## WHAT TO WORK ON
In the data below, find each line carrying the string "popleft" and copy it out.

Records contained in a dataset
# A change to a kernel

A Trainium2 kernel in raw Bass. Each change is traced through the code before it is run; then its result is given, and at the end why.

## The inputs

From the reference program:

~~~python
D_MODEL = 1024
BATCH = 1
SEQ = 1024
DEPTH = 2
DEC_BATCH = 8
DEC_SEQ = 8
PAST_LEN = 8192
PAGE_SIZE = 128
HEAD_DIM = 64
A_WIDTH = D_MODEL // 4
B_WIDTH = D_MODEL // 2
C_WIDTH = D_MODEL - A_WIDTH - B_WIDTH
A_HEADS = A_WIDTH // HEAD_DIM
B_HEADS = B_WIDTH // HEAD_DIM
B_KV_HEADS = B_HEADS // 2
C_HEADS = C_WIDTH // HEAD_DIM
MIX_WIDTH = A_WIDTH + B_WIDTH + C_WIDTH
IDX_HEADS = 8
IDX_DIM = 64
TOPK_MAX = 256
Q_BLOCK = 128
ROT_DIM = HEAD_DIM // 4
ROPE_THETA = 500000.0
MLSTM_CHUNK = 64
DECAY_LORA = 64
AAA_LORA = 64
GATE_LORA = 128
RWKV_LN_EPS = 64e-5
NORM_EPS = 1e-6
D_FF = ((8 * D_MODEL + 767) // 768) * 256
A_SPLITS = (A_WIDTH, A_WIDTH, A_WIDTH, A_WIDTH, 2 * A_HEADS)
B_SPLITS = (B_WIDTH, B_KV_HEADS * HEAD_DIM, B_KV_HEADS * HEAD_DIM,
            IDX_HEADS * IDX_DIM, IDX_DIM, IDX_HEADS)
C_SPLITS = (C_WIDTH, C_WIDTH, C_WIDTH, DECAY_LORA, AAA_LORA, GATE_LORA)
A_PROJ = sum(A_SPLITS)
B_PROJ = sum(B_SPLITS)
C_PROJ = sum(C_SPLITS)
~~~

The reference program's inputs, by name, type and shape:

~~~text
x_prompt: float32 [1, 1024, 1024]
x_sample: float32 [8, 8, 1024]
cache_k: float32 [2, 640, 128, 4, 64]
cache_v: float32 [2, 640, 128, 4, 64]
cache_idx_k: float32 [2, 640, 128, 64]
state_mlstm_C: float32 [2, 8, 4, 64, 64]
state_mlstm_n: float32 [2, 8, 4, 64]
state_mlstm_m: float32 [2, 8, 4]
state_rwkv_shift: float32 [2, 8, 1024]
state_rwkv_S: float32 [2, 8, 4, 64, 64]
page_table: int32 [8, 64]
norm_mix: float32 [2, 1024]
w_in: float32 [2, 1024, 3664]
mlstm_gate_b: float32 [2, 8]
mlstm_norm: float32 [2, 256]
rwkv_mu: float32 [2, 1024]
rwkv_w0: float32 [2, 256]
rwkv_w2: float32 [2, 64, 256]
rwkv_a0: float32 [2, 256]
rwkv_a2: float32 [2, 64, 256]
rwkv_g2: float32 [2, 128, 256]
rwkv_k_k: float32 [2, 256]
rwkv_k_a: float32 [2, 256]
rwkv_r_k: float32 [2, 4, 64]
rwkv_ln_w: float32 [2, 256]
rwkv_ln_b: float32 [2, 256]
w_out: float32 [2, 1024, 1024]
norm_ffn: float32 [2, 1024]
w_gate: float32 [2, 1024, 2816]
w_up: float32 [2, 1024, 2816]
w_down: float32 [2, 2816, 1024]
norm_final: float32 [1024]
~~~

--

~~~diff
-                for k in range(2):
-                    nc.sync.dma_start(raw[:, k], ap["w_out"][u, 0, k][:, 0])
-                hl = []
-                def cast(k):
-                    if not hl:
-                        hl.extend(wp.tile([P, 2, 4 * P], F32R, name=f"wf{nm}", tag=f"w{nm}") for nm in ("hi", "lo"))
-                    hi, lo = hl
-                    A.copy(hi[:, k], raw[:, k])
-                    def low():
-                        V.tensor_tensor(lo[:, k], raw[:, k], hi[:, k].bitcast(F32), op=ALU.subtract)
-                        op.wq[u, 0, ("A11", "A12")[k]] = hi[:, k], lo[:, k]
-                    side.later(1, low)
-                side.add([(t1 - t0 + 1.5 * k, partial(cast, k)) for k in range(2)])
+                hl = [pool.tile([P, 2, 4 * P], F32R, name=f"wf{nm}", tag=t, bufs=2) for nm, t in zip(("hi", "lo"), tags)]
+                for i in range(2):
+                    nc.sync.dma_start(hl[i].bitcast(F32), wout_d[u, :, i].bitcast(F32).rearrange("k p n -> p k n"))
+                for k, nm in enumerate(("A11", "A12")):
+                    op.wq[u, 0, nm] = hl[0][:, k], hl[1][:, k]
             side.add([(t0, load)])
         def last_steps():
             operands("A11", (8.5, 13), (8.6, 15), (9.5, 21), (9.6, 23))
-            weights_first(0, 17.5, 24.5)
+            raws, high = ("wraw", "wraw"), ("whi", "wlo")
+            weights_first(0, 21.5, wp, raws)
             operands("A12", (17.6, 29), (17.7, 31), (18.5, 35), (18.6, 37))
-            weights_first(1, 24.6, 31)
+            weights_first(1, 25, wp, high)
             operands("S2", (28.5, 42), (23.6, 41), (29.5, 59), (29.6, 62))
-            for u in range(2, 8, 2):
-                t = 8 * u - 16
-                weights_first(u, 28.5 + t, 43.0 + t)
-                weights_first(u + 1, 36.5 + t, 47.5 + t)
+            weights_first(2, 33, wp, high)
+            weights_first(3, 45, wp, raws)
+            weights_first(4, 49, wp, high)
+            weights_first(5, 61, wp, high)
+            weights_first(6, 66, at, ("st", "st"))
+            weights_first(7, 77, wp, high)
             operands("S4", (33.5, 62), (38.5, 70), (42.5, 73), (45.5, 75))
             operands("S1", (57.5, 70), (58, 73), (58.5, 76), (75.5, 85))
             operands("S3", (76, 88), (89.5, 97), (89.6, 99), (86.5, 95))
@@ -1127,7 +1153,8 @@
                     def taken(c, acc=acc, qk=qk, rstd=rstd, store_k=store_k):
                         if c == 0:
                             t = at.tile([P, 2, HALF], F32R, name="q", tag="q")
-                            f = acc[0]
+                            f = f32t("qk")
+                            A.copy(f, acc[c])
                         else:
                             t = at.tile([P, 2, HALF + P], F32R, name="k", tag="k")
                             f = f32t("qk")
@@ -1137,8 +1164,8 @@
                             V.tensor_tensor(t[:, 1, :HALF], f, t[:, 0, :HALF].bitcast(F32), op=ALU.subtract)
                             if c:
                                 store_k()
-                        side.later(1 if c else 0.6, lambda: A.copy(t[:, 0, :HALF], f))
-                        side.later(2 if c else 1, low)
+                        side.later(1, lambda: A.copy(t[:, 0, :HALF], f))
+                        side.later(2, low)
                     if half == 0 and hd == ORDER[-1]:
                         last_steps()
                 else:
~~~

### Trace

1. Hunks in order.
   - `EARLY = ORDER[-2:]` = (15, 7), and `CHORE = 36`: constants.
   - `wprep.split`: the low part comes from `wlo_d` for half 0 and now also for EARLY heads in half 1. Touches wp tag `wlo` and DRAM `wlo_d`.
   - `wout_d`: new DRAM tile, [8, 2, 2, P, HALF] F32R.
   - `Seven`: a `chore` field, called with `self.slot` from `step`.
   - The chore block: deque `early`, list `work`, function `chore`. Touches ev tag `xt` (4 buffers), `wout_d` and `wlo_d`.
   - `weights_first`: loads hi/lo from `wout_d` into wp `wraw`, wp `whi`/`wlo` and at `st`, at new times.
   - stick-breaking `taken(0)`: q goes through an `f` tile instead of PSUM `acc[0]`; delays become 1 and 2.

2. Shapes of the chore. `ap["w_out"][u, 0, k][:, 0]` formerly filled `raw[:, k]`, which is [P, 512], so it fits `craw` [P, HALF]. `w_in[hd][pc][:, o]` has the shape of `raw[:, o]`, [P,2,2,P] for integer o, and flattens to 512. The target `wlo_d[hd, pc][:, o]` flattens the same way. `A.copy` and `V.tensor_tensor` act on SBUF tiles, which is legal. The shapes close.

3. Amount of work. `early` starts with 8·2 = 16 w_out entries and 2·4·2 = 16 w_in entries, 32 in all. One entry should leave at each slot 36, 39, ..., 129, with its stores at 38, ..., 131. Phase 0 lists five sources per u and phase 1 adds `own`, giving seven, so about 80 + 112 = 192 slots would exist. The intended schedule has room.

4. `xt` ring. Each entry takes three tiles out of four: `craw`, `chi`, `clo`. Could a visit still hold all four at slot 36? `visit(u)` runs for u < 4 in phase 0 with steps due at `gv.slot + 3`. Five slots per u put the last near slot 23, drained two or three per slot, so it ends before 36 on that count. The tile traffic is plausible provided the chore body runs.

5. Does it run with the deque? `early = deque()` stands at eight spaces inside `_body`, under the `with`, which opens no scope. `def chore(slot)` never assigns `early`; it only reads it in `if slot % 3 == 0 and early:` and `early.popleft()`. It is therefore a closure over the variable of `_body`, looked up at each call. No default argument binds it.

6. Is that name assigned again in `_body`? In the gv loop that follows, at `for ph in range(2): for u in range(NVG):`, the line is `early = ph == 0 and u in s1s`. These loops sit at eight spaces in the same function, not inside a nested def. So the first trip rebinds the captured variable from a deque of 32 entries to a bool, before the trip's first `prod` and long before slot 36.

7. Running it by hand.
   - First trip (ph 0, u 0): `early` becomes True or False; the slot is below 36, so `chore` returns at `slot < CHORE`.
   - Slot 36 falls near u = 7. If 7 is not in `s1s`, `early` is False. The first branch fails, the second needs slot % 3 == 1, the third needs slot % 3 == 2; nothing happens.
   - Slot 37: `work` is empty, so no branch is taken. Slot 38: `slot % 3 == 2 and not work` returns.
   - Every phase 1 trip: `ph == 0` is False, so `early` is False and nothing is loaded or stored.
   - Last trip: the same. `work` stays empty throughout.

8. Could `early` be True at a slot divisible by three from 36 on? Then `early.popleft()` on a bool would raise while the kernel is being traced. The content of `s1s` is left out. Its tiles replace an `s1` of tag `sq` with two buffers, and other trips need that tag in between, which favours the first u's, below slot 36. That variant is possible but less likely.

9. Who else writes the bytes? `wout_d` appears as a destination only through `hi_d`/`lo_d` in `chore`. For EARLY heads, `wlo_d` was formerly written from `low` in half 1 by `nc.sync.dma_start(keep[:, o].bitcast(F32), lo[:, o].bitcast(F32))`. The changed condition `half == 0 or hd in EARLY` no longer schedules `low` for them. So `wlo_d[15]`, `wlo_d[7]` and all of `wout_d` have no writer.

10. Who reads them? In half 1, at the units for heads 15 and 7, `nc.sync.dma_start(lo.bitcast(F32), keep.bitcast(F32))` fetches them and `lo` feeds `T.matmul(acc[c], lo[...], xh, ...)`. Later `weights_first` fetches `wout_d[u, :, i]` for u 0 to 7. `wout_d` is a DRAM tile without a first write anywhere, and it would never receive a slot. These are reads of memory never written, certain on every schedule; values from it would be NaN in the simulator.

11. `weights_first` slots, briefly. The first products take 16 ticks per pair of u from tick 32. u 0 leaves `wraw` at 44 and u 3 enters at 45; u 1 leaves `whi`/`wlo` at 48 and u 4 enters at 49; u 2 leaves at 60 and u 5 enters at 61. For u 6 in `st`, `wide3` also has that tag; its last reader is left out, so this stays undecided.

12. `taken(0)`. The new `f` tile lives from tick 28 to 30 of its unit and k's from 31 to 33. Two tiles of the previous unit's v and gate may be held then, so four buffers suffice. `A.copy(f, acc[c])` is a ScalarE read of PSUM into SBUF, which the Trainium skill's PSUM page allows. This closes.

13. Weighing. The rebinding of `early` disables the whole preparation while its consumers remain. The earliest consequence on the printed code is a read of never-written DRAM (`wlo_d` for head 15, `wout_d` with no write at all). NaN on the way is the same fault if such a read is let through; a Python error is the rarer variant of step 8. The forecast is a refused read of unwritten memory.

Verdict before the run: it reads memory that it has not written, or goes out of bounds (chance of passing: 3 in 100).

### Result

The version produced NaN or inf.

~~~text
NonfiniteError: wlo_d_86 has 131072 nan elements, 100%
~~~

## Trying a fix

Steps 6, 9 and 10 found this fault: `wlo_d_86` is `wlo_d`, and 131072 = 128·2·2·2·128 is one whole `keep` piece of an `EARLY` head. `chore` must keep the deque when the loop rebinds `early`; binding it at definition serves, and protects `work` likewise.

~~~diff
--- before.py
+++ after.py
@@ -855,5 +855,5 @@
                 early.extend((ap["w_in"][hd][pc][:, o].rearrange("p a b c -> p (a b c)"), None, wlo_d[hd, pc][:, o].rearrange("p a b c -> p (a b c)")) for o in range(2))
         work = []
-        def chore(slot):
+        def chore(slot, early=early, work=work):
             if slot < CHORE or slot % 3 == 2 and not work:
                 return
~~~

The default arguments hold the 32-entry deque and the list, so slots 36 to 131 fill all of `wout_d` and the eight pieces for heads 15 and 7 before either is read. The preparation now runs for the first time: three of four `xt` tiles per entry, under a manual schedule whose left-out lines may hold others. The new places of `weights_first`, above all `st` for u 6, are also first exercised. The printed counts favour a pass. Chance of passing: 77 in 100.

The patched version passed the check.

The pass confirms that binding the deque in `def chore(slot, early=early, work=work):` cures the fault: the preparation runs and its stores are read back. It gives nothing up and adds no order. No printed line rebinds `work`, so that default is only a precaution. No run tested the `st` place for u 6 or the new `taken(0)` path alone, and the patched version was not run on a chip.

...

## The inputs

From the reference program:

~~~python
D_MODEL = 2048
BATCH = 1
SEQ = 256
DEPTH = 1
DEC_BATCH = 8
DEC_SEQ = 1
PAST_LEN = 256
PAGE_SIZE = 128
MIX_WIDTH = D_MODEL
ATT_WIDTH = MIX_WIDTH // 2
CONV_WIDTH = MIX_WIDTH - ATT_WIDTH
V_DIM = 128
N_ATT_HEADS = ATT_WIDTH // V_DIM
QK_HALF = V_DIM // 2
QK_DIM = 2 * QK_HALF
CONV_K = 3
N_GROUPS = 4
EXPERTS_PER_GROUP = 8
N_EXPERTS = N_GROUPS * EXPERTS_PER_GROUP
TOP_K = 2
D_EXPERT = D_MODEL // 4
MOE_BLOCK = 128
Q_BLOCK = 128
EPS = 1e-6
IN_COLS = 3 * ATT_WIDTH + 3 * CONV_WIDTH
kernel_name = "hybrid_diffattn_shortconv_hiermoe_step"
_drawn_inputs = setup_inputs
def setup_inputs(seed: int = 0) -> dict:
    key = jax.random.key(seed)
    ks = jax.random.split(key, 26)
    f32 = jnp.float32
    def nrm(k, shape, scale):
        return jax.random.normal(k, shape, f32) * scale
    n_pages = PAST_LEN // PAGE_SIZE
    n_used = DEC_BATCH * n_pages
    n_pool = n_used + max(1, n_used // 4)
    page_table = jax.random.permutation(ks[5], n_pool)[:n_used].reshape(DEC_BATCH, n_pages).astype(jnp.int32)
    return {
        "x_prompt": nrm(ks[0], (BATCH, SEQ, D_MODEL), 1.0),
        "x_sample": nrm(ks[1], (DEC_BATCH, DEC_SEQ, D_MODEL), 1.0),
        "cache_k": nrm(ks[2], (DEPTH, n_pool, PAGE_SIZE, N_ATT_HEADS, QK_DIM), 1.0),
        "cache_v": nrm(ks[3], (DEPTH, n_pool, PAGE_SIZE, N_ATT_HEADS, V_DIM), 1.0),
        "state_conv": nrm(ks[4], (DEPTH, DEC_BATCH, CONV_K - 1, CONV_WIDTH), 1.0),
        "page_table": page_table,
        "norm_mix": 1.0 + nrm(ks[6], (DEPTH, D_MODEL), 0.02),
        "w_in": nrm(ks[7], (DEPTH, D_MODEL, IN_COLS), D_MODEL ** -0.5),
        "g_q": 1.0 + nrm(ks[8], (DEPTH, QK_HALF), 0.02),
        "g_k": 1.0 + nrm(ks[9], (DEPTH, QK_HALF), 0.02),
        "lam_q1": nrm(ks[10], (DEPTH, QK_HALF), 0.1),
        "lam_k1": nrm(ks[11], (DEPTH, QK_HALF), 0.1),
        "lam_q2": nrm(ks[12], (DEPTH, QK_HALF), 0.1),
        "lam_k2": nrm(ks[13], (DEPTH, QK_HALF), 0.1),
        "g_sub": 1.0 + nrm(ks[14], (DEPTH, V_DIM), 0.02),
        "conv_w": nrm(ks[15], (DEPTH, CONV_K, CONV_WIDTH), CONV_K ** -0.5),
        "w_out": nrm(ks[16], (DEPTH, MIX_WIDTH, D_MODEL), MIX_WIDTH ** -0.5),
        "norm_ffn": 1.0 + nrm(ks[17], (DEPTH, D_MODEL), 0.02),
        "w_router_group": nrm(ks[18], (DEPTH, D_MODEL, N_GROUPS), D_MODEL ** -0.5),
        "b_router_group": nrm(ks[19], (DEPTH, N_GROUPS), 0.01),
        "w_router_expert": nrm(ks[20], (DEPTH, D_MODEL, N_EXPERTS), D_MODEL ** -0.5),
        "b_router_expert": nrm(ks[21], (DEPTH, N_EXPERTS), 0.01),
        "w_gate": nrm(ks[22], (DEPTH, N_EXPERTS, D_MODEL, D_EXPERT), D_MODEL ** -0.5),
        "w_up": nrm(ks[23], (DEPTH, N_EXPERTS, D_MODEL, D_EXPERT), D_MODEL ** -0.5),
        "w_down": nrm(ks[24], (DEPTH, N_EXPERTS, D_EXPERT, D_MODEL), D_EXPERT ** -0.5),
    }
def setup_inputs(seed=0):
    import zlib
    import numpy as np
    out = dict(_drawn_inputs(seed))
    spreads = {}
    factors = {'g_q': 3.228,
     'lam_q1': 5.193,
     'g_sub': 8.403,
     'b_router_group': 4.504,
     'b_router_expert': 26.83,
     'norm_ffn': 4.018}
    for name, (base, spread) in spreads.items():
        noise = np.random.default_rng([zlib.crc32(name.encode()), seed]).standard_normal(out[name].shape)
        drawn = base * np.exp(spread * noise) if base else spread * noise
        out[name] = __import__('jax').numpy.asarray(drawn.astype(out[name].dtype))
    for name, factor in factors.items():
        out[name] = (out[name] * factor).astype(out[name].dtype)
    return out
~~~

## THE ANSWER
5. Does it run with the deque? `early = deque()` stands at eight spaces inside `_body`, under the `with`, which opens no scope. `def chore(slot)` never assigns `early`; it only reads it in `if slot % 3 == 0 and early:` and `early.popleft()`. It is therefore a closure over the variable of `_body`, looked up at each call. No default argument binds it.
8. Could `early` be True at a slot divisible by three from 36 on? Then `early.popleft()` on a bool would raise while the kernel is being traced. The content of `s1s` is left out. Its tiles replace an `s1` of tag `sq` with two buffers, and other trips need that tag in between, which favours the first u's, below slot 36. That variant is possible but less likely.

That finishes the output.